Going from the top of the data below, give again each line through the one containing "ssd_proj: float32 [1, 2048, 1024]", both ends kept.

───── Provided material

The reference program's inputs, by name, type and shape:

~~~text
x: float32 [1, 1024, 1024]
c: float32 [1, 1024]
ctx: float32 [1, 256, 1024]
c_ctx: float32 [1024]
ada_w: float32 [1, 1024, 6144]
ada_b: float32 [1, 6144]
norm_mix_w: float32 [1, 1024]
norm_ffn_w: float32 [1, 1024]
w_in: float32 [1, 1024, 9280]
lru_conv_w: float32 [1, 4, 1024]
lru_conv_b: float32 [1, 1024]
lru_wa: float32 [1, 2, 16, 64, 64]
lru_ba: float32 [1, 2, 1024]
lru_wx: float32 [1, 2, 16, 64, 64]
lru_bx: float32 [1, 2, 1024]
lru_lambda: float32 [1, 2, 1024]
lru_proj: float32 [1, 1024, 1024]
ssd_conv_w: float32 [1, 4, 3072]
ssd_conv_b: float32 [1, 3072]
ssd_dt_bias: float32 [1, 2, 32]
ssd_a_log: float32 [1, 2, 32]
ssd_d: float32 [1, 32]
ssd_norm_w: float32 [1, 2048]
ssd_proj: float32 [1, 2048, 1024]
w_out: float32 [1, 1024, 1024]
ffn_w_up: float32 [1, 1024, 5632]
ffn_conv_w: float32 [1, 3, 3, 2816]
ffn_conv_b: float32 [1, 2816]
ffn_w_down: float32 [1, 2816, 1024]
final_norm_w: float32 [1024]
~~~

──────────

## Response box
The reference program's inputs, by name, type and shape:

~~~text
x: float32 [1, 1024, 1024]
c: float32 [1, 1024]
ctx: float32 [1, 256, 1024]
c_ctx: float32 [1024]
ada_w: float32 [1, 1024, 6144]
ada_b: float32 [1, 6144]
norm_mix_w: float32 [1, 1024]
norm_ffn_w: float32 [1, 1024]
w_in: float32 [1, 1024, 9280]
lru_conv_w: float32 [1, 4, 1024]
lru_conv_b: float32 [1, 1024]
lru_wa: float32 [1, 2, 16, 64, 64]
lru_ba: float32 [1, 2, 1024]
lru_wx: float32 [1, 2, 16, 64, 64]
lru_bx: float32 [1, 2, 1024]
lru_lambda: float32 [1, 2, 1024]
lru_proj: float32 [1, 1024, 1024]
ssd_conv_w: float32 [1, 4, 3072]
ssd_conv_b: float32 [1, 3072]
ssd_dt_bias: float32 [1, 2, 32]
ssd_a_log: float32 [1, 2, 32]
ssd_d: float32 [1, 32]
ssd_norm_w: float32 [1, 2048]
ssd_proj: float32 [1, 2048, 1024]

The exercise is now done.